● **What you need to do**
In the records below, find each line with the word "beside" and copy it.

● **Given records**
*** Begin section ***

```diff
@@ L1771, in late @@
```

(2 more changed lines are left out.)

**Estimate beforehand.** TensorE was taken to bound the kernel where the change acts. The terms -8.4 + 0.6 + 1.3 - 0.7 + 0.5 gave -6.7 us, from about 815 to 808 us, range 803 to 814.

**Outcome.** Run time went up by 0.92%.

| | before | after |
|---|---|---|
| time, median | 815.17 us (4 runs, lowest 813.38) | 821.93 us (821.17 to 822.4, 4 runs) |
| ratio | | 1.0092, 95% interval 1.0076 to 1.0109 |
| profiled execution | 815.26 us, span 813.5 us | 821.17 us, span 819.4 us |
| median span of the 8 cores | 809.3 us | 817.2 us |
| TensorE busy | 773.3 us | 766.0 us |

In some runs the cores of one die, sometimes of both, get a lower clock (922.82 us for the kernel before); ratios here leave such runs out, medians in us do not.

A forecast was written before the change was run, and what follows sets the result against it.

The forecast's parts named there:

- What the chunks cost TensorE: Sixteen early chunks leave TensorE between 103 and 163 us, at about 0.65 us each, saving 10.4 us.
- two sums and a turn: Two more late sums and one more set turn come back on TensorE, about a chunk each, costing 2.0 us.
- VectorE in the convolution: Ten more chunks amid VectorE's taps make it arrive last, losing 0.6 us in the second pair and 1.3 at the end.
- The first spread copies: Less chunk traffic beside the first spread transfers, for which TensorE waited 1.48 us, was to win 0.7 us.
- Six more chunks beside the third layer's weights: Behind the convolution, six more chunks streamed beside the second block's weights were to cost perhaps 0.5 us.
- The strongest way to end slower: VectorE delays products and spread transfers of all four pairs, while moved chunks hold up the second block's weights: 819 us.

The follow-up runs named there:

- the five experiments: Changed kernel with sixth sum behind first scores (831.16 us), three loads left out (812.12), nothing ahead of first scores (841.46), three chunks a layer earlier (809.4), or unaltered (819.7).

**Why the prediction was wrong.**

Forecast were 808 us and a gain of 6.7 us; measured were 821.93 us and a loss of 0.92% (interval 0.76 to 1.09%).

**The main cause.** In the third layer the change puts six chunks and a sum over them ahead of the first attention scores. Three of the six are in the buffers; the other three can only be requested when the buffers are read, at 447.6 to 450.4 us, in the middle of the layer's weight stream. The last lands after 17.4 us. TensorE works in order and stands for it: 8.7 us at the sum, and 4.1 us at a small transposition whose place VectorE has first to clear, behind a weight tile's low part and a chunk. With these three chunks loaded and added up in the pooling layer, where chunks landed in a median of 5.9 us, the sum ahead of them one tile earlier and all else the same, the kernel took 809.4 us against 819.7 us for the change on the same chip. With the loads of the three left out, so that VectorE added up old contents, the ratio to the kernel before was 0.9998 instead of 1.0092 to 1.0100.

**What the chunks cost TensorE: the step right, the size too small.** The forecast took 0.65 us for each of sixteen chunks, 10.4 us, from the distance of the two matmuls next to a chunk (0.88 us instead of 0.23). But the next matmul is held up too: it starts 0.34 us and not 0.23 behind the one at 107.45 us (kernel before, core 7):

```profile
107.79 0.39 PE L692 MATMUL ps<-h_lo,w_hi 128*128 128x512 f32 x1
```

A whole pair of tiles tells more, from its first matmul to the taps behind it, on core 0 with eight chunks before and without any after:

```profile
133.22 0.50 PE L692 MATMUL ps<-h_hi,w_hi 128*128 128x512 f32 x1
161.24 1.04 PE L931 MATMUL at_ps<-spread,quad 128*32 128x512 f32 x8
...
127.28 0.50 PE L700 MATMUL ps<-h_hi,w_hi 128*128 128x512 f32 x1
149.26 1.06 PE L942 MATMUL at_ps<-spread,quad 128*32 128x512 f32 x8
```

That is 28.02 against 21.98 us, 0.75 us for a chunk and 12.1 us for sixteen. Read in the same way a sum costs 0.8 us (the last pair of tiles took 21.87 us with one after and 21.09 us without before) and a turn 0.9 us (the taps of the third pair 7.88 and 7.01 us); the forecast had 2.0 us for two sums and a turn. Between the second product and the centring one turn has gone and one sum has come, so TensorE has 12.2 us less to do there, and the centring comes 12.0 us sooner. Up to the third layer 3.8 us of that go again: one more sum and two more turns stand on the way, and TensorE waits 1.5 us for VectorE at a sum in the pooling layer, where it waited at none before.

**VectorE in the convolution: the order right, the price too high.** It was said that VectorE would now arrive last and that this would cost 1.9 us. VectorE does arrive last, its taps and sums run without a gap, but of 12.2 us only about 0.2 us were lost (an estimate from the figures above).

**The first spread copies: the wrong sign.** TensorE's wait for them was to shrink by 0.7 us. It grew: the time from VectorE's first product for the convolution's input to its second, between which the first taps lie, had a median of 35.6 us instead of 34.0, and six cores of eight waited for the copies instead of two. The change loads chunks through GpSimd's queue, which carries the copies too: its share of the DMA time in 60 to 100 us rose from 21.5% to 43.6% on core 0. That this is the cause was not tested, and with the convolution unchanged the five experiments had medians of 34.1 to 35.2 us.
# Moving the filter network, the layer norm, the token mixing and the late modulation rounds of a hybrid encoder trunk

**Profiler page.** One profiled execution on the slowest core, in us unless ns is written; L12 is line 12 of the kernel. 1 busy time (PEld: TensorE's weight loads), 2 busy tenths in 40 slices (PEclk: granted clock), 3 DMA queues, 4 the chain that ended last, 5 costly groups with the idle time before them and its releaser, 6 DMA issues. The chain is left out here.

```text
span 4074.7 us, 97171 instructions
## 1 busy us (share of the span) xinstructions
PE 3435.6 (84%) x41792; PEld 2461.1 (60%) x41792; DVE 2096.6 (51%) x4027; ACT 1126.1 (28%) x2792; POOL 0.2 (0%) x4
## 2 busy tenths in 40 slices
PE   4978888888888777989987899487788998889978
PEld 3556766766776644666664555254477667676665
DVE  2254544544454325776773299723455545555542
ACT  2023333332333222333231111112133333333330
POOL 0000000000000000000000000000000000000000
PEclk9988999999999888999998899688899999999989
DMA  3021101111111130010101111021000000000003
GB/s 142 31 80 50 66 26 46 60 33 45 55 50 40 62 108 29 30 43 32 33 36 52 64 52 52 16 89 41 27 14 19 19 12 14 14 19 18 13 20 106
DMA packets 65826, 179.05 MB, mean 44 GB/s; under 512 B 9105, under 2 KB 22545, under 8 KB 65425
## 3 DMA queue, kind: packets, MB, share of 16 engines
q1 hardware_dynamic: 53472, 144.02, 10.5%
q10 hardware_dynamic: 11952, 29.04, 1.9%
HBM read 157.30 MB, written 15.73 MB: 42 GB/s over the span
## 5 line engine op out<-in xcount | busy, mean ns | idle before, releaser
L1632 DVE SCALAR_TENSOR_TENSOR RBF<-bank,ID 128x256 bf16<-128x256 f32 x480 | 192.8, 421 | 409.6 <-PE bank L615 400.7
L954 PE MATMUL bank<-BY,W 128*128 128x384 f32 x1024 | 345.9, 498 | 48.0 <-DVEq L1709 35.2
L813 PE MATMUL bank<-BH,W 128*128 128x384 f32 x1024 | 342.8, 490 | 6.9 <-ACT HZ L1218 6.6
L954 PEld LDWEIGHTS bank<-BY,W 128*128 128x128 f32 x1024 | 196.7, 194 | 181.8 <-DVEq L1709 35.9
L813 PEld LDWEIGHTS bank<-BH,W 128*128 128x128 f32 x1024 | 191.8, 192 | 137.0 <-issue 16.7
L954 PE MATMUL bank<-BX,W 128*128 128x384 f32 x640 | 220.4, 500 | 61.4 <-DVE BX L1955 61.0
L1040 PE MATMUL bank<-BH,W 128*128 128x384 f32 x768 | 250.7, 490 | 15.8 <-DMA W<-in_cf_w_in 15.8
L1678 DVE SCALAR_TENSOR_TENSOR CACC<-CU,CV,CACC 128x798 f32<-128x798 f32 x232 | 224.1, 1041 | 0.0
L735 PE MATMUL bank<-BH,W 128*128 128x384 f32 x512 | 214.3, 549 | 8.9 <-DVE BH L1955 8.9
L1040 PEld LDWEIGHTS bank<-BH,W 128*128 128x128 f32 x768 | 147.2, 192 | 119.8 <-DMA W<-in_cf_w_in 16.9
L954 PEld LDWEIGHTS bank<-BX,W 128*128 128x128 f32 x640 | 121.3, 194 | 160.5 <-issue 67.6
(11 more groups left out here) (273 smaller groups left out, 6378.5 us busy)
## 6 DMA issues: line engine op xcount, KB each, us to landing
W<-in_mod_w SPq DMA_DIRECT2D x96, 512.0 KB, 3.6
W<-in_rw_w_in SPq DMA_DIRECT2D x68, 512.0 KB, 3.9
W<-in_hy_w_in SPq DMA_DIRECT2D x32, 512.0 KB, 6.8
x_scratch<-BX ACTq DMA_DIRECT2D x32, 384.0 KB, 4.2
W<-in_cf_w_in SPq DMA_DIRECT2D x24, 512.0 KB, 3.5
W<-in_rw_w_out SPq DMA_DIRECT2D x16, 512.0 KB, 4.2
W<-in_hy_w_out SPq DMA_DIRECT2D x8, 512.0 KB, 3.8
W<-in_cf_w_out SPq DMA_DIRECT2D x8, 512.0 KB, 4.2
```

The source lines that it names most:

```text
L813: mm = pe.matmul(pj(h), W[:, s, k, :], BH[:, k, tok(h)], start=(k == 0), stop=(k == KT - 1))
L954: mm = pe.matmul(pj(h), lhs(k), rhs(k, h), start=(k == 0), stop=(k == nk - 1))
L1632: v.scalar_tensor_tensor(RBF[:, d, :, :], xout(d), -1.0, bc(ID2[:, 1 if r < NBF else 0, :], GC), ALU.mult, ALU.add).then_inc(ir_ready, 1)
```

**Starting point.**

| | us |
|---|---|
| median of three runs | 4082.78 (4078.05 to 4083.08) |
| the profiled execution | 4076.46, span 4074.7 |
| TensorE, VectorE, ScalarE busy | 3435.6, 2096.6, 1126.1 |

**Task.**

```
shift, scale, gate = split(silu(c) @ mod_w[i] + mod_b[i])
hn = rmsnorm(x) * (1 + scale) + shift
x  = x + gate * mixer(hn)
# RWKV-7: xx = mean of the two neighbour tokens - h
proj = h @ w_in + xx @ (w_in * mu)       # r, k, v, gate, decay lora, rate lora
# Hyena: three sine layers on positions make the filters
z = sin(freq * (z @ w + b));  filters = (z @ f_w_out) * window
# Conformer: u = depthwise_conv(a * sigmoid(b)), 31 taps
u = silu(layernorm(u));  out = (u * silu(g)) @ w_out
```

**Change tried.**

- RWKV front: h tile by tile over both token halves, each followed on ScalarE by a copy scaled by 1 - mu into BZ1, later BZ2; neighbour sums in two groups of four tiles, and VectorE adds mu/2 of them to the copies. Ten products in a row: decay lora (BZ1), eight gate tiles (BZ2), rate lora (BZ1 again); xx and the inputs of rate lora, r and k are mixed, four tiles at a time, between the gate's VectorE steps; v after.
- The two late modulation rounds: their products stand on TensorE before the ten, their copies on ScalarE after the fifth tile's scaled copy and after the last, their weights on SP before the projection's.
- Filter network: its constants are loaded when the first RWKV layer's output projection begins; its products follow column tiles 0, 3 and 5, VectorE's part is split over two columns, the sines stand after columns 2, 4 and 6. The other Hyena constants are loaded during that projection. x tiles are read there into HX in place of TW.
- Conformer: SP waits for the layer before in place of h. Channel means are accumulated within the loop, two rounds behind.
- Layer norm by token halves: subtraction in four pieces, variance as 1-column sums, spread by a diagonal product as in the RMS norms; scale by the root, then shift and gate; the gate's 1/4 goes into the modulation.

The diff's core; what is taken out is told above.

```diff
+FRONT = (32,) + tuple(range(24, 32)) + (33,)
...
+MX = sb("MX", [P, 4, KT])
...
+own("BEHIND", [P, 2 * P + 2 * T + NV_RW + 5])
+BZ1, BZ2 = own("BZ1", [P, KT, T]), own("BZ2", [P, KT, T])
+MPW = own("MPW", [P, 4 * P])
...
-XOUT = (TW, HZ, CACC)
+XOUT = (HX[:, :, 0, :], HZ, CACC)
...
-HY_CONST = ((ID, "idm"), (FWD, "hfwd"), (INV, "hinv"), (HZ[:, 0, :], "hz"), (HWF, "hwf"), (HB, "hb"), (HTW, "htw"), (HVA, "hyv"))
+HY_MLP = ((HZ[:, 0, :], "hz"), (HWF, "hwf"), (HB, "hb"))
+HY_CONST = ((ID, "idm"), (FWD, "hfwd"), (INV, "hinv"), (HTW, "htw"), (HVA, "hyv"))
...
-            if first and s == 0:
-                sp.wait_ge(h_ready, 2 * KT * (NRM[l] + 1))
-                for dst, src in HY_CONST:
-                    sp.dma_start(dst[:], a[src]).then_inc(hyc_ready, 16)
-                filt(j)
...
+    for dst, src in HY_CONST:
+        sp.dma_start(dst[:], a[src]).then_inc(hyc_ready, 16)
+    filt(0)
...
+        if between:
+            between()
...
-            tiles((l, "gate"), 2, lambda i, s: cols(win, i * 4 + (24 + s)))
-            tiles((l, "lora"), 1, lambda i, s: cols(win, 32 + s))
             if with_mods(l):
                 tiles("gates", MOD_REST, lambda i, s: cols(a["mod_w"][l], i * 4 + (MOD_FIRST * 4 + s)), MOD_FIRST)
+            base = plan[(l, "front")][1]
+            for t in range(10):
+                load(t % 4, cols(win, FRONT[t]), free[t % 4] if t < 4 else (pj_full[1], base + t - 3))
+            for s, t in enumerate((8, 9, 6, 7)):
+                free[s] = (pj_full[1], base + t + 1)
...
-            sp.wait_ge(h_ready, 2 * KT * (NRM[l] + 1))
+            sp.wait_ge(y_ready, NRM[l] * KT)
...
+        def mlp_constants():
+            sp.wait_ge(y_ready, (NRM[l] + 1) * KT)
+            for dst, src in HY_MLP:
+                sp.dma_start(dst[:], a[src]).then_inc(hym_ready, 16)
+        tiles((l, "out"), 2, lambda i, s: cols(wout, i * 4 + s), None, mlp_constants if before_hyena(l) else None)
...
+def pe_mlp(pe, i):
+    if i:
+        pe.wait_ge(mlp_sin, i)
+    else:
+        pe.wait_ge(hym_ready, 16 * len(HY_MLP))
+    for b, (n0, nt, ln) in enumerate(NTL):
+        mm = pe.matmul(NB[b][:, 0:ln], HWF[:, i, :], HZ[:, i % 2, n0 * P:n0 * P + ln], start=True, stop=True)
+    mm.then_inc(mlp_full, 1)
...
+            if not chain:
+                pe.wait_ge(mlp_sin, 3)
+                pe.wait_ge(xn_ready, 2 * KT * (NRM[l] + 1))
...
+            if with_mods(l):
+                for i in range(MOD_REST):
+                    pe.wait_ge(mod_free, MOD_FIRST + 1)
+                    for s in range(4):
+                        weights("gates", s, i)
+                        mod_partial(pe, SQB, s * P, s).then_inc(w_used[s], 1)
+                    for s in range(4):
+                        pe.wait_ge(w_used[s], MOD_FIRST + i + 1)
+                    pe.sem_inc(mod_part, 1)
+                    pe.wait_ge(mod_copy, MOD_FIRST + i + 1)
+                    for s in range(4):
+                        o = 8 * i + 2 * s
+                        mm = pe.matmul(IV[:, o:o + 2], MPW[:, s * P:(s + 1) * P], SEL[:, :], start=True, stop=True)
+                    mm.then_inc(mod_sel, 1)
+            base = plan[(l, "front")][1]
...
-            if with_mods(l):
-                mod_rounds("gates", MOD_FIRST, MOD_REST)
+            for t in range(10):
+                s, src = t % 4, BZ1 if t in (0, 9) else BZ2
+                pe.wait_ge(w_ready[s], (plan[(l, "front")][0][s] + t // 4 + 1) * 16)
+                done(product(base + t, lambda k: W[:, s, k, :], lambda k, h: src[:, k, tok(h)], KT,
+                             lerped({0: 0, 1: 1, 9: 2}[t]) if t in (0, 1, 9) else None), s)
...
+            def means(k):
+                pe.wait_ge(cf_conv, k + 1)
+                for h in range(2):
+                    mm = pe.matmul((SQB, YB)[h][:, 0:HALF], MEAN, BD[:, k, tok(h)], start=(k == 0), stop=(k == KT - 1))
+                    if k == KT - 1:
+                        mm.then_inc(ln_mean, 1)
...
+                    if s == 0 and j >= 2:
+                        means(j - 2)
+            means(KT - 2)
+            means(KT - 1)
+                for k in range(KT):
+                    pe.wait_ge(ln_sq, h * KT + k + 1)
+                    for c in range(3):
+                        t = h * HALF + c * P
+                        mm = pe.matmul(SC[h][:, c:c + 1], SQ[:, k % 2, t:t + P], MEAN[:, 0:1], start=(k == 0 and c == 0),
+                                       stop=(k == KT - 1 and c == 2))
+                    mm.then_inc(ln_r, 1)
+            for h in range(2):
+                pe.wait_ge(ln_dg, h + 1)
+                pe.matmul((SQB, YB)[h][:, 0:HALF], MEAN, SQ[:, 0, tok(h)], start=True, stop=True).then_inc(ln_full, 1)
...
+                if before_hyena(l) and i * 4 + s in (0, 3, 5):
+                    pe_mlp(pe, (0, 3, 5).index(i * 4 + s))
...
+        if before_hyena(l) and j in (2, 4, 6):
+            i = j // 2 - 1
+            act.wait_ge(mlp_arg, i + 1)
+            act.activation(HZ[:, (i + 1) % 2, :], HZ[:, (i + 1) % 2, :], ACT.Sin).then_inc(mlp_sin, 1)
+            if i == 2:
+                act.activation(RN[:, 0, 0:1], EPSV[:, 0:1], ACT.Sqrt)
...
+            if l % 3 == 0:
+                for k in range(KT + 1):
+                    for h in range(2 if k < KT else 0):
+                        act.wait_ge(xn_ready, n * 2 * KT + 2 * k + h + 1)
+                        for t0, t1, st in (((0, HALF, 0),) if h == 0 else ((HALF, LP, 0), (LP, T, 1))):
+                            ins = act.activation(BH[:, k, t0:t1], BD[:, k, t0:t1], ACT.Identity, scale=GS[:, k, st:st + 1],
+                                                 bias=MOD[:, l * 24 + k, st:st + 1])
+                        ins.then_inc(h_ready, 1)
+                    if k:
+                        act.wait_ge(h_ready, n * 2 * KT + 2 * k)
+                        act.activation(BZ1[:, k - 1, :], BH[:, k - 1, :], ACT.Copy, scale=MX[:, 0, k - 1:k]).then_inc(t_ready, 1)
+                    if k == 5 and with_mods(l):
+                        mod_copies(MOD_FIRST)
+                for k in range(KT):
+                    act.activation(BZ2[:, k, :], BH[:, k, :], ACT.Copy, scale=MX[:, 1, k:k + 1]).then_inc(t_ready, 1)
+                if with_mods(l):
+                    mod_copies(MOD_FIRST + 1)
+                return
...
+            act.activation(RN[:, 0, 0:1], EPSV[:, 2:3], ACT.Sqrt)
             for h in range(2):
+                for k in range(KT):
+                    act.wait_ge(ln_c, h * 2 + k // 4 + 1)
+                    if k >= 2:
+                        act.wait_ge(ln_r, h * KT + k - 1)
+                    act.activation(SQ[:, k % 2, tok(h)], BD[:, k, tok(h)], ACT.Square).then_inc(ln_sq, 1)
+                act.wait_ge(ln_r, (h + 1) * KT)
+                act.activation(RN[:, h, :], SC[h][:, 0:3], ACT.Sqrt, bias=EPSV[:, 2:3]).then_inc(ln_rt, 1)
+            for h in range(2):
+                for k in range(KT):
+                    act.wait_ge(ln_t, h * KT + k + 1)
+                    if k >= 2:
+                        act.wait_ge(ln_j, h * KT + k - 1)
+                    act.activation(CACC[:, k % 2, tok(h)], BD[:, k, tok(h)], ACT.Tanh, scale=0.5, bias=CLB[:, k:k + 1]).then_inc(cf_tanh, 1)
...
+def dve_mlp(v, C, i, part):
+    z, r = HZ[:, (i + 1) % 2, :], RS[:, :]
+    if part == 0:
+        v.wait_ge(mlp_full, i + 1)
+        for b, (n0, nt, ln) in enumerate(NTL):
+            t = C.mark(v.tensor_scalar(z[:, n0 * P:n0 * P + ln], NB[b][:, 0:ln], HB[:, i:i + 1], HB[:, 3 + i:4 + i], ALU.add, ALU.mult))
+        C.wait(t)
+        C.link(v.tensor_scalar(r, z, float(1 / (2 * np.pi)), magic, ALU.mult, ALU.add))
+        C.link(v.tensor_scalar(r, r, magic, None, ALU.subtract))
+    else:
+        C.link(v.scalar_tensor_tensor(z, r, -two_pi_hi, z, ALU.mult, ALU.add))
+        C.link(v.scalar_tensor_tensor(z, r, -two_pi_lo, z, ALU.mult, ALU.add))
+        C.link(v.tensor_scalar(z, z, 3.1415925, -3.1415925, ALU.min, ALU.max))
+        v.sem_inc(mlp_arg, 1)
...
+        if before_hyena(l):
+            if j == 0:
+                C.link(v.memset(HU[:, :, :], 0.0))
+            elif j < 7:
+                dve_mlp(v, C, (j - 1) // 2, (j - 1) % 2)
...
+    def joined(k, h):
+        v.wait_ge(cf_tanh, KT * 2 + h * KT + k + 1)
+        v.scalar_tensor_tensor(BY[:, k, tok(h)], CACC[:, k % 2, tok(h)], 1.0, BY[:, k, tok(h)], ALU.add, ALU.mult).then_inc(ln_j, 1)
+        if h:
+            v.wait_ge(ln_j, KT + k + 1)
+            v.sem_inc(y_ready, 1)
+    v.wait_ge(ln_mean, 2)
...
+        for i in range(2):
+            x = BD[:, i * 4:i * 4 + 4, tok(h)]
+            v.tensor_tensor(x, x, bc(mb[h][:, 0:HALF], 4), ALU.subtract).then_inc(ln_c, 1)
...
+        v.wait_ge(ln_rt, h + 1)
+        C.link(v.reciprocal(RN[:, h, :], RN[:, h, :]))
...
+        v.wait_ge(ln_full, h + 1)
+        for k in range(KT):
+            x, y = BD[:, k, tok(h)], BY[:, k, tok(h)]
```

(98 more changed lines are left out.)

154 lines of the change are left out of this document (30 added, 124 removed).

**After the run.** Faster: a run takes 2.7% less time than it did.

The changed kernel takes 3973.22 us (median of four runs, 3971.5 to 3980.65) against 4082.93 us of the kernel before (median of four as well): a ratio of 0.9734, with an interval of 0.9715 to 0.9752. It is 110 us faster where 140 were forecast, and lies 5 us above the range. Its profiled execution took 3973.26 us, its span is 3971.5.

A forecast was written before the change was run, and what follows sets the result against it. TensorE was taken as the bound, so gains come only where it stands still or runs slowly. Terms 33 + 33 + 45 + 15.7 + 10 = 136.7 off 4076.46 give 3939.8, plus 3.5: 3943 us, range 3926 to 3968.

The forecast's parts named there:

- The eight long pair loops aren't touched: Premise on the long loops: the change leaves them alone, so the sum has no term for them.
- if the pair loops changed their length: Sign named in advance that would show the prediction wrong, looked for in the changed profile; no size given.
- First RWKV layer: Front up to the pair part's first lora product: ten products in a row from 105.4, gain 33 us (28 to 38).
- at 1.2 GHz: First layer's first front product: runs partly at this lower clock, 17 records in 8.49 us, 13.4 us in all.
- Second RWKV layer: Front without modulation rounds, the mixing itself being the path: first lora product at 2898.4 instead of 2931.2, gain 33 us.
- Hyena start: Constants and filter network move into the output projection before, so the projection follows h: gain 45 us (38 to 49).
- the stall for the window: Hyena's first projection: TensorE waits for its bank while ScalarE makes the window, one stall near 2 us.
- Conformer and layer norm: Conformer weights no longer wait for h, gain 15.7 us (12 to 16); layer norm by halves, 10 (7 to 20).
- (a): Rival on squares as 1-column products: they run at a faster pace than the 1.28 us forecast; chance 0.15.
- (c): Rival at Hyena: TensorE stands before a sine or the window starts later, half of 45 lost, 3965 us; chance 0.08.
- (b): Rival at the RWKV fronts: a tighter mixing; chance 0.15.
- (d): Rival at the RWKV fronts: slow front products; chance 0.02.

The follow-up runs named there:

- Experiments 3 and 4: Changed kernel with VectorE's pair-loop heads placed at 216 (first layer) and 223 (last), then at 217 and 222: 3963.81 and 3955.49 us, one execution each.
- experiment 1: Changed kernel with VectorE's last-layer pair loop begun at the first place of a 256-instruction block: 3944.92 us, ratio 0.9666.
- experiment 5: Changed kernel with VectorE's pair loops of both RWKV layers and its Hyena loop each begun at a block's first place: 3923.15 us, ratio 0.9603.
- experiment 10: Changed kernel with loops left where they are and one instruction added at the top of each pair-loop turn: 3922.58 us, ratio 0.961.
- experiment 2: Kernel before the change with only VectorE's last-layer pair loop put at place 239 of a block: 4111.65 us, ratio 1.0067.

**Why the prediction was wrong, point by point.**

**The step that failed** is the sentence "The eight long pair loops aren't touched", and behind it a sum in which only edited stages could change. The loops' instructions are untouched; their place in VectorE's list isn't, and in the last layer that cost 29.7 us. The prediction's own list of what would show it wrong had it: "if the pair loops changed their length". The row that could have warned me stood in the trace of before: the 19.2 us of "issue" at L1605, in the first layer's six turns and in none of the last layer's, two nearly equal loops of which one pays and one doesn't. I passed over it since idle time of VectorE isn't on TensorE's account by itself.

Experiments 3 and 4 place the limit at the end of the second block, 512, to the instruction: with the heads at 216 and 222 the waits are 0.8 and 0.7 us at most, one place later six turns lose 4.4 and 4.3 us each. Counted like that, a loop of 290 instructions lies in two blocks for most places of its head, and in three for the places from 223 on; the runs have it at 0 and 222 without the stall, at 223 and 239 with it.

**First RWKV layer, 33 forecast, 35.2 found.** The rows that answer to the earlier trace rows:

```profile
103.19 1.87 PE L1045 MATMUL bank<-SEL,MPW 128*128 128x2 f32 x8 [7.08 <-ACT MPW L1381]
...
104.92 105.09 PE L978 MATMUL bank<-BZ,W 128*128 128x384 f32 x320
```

*** End section ***

● **Exercise solution**
- The first spread copies: Less chunk traffic beside the first spread transfers, for which TensorE waited 1.48 us, was to win 0.7 us.
- Six more chunks beside the third layer's weights: Behind the convolution, six more chunks streamed beside the second block's weights were to cost perhaps 0.5 us.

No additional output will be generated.